** Opening Records supplied block **

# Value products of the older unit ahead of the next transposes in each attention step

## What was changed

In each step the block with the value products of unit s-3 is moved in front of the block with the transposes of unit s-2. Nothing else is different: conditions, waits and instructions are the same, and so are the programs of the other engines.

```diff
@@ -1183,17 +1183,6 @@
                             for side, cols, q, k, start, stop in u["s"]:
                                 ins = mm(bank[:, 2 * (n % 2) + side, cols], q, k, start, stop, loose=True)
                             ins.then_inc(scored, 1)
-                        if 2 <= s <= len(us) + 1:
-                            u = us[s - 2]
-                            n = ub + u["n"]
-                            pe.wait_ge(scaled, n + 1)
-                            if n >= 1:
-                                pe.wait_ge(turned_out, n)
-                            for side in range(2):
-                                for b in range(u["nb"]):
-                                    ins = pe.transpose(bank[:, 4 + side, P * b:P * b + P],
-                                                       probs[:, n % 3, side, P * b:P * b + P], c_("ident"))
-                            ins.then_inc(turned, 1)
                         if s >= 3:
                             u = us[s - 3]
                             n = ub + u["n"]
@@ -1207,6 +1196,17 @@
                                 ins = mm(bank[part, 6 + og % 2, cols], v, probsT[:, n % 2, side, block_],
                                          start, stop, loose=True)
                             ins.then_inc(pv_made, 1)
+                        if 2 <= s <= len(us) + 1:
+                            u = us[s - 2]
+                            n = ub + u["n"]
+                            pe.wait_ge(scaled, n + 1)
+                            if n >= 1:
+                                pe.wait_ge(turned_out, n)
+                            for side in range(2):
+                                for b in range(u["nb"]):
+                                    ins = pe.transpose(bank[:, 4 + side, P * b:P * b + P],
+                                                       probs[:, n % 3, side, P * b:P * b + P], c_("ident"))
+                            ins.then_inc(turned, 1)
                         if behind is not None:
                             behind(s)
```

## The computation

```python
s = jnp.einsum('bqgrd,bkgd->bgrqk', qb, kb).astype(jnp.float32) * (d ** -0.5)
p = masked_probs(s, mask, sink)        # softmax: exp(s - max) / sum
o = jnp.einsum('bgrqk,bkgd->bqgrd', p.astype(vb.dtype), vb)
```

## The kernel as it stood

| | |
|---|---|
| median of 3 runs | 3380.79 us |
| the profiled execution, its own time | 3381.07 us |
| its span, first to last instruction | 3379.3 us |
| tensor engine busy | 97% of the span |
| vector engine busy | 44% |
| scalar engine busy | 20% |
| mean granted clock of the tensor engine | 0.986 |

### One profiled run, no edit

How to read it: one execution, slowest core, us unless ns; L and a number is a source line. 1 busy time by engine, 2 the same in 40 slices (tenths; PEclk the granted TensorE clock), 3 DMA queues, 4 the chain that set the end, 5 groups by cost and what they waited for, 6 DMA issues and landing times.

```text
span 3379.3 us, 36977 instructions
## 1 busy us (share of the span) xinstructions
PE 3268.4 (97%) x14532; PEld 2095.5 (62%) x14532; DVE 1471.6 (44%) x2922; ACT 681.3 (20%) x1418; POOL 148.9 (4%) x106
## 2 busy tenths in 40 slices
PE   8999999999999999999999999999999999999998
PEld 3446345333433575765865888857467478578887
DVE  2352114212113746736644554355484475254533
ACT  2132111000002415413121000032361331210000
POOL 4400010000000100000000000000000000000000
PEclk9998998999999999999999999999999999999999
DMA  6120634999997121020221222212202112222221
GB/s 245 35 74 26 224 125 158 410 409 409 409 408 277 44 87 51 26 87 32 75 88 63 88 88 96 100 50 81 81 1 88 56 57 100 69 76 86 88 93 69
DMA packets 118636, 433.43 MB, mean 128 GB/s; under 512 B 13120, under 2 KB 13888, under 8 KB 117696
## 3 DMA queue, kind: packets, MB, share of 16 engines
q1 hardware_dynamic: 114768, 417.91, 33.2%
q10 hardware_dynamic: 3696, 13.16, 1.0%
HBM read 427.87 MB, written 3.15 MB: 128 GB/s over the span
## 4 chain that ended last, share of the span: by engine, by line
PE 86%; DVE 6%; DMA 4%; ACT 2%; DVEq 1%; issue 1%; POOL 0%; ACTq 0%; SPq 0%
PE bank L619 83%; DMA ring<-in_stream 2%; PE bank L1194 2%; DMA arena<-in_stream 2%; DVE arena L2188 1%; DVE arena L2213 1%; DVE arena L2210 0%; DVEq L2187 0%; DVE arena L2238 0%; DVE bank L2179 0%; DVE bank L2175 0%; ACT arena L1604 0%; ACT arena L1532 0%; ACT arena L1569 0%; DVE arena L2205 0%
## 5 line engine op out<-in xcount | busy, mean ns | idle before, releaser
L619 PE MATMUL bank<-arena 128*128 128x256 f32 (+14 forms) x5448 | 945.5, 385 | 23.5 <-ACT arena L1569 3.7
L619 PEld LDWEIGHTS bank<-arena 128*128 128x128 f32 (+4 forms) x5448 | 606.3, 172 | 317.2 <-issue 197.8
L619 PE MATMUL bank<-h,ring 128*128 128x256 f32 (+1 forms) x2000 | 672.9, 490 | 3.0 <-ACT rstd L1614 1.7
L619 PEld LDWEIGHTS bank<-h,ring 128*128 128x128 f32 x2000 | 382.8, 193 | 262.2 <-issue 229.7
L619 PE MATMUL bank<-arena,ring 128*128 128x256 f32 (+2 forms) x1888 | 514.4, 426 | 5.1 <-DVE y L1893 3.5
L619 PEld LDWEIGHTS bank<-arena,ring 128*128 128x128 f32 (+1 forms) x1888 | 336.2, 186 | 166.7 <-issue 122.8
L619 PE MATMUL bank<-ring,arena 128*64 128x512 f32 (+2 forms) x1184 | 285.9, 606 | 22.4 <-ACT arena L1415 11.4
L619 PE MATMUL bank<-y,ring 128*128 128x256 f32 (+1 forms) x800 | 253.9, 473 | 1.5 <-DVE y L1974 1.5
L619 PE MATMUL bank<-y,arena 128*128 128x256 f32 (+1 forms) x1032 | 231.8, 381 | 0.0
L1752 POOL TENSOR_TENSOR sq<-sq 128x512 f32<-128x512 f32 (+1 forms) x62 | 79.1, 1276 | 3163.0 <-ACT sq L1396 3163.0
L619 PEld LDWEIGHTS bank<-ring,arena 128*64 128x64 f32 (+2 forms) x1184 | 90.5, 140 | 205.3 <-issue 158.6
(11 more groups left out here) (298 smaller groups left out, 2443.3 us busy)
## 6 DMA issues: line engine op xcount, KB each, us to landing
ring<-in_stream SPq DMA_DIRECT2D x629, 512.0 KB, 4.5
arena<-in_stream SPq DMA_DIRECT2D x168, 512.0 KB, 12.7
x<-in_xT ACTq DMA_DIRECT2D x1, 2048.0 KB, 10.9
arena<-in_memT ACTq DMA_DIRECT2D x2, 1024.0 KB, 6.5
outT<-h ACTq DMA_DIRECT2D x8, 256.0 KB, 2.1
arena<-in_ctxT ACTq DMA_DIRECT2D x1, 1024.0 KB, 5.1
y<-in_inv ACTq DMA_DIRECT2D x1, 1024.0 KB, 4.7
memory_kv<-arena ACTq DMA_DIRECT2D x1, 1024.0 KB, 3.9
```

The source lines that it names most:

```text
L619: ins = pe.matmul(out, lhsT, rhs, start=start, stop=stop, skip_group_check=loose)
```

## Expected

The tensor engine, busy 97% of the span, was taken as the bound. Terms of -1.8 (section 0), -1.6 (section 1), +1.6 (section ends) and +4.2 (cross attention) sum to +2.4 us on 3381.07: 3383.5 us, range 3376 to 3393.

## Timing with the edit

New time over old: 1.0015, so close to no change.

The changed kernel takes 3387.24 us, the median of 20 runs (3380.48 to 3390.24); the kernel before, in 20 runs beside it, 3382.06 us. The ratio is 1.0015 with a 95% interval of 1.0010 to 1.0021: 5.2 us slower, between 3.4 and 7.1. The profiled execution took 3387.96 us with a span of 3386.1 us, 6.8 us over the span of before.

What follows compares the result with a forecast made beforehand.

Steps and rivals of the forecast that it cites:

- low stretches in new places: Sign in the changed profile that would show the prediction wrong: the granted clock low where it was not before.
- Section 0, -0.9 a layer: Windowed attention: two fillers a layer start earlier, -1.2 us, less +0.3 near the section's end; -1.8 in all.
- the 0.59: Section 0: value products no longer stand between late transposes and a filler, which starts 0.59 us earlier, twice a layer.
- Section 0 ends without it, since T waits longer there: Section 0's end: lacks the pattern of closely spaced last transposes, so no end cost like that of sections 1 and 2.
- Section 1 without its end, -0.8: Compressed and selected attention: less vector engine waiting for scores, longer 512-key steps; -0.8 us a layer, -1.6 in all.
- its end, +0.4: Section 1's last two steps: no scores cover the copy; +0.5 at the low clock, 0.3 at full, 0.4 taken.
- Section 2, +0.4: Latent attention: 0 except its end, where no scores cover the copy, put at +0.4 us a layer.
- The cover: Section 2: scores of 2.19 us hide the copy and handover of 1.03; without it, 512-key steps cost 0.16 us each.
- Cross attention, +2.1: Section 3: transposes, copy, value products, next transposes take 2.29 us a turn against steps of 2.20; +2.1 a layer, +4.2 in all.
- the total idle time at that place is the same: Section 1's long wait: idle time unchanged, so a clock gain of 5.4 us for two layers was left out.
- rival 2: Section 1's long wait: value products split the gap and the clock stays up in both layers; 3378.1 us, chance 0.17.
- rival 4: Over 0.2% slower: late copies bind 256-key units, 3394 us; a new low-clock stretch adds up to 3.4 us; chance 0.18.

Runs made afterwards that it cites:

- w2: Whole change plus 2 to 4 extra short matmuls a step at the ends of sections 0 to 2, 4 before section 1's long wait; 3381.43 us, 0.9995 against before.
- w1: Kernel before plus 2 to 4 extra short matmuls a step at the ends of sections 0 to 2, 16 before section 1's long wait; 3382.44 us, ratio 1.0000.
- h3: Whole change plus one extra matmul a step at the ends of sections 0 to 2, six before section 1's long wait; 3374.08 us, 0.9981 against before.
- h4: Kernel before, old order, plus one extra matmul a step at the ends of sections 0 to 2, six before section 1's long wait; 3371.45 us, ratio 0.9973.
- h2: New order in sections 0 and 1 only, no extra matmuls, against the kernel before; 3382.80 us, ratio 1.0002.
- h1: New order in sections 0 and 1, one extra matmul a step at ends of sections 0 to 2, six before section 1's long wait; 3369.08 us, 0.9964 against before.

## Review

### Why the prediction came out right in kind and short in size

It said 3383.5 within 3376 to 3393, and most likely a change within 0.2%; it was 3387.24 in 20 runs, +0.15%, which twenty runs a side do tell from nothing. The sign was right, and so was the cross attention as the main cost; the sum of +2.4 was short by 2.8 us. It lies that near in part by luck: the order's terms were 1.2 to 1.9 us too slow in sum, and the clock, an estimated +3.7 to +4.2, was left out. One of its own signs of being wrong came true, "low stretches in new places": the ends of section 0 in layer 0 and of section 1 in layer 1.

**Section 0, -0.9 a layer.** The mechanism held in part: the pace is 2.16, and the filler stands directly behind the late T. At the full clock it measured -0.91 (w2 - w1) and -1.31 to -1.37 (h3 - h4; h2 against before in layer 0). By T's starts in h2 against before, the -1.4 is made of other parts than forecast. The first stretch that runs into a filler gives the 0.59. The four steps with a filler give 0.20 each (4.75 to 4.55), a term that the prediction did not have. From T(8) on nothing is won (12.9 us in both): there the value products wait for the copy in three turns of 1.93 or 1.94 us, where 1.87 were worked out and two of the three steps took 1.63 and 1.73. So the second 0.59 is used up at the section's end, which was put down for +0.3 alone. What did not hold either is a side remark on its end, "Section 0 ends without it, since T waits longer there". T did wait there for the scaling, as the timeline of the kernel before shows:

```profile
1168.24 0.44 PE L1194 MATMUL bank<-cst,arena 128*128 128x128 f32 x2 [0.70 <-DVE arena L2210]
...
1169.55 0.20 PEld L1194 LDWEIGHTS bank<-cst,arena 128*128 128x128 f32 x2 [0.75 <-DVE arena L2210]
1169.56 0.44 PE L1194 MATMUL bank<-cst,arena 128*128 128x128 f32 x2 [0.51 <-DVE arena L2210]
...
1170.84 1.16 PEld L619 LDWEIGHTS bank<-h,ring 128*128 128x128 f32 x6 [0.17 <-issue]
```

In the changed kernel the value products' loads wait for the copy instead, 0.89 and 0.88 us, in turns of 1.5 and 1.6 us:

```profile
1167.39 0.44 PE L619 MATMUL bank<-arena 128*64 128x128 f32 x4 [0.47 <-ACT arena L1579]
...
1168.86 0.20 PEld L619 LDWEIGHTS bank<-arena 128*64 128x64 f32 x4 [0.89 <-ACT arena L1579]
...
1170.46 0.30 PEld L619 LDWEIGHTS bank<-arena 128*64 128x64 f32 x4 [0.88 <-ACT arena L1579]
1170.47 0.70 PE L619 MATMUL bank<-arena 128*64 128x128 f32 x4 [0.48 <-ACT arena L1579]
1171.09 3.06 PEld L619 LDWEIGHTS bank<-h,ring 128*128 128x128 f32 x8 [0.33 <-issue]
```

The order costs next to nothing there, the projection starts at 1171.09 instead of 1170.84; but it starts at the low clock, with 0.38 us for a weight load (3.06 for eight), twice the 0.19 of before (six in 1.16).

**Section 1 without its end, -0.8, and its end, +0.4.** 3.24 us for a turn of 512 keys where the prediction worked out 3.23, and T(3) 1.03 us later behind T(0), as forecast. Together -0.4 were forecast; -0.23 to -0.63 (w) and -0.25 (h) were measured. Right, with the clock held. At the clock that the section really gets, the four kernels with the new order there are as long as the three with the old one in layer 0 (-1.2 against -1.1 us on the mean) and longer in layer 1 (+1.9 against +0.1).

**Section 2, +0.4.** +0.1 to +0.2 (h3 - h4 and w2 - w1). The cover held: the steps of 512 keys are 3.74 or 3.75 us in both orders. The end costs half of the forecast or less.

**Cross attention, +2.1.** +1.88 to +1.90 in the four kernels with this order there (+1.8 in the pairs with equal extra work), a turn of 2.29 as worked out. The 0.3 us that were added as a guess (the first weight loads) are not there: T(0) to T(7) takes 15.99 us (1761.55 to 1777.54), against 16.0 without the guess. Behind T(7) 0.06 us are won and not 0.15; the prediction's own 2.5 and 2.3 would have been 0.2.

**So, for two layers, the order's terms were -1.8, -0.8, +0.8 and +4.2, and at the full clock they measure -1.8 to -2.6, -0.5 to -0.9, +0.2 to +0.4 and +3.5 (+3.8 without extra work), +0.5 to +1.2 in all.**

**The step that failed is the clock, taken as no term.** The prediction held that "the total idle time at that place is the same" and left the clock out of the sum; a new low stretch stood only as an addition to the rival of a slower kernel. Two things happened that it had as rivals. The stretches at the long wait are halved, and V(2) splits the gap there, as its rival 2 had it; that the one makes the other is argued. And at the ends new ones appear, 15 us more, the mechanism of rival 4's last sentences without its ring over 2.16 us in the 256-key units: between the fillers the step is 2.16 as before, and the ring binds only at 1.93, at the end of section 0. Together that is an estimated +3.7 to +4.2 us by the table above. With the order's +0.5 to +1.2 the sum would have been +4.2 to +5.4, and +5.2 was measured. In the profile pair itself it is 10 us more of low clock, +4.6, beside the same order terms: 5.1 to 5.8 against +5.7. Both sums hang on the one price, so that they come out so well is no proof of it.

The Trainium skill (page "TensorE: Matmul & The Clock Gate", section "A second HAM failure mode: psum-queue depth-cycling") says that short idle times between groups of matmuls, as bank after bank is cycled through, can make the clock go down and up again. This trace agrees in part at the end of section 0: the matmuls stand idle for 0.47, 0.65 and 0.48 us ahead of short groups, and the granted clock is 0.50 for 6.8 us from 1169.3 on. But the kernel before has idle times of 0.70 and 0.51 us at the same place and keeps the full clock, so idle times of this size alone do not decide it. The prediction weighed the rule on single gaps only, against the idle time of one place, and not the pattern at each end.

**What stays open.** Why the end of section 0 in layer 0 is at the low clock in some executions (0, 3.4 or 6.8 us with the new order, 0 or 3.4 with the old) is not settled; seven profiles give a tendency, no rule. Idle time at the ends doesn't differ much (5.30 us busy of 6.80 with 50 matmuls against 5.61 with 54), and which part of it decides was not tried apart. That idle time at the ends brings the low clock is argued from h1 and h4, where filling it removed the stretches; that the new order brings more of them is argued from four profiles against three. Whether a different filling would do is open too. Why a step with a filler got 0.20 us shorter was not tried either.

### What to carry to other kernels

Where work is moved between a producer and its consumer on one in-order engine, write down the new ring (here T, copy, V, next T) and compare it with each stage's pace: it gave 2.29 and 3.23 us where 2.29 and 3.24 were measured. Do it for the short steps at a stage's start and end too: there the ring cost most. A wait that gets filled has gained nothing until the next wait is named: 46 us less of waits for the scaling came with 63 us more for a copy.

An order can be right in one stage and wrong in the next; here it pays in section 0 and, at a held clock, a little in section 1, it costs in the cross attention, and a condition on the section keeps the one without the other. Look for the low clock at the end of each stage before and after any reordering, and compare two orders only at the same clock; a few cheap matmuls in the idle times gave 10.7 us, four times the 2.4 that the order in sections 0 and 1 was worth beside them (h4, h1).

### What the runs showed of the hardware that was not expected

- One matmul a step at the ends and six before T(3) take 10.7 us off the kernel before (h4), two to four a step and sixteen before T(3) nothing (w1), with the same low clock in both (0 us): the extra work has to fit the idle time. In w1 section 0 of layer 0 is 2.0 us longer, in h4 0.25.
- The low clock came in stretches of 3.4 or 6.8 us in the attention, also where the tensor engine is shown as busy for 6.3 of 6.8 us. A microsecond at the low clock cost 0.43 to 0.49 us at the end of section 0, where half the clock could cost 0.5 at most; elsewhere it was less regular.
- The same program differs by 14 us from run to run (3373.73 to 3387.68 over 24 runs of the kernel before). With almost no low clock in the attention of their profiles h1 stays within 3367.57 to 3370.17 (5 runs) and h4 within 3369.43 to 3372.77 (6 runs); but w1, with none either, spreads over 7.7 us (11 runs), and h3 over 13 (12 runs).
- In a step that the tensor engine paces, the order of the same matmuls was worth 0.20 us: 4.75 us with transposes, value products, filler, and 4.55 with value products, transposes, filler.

** Closing Records supplied block **

Here the output must be the lines above from the line with "In the changed kernel" to the line with "forecast or less.", both included, duplicated word for word and nothing else.

— Answer box —
In the changed kernel the value products' loads wait for the copy instead, 0.89 and 0.88 us, in turns of 1.5 and 1.6 us:

```profile
1167.39 0.44 PE L619 MATMUL bank<-arena 128*64 128x128 f32 x4 [0.47 <-ACT arena L1579]
...
1168.86 0.20 PEld L619 LDWEIGHTS bank<-arena 128*64 128x64 f32 x4 [0.89 <-ACT arena L1579]
...
1170.46 0.30 PEld L619 LDWEIGHTS bank<-arena 128*64 128x64 f32 x4 [0.88 <-ACT arena L1579]
1170.47 0.70 PE L619 MATMUL bank<-arena 128*64 128x128 f32 x4 [0.48 <-ACT arena L1579]
1171.09 3.06 PEld L619 LDWEIGHTS bank<-h,ring 128*128 128x128 f32 x8 [0.33 <-issue]
```

The order costs next to nothing there, the projection starts at 1171.09 instead of 1170.84; but it starts at the low clock, with 0.38 us for a weight load (3.06 for eight), twice the 0.19 of before (six in 1.16).

**Section 1 without its end, -0.8, and its end, +0.4.** 3.24 us for a turn of 512 keys where the prediction worked out 3.23, and T(3) 1.03 us later behind T(0), as forecast. Together -0.4 were forecast; -0.23 to -0.63 (w) and -0.25 (h) were measured. Right, with the clock held. At the clock that the section really gets, the four kernels with the new order there are as long as the three with the old one in layer 0 (-1.2 against -1.1 us on the mean) and longer in layer 1 (+1.9 against +0.1).

**Section 2, +0.4.** +0.1 to +0.2 (h3 - h4 and w2 - w1). The cover held: the steps of 512 keys are 3.74 or 3.75 us in both orders. The end costs half of the forecast or less.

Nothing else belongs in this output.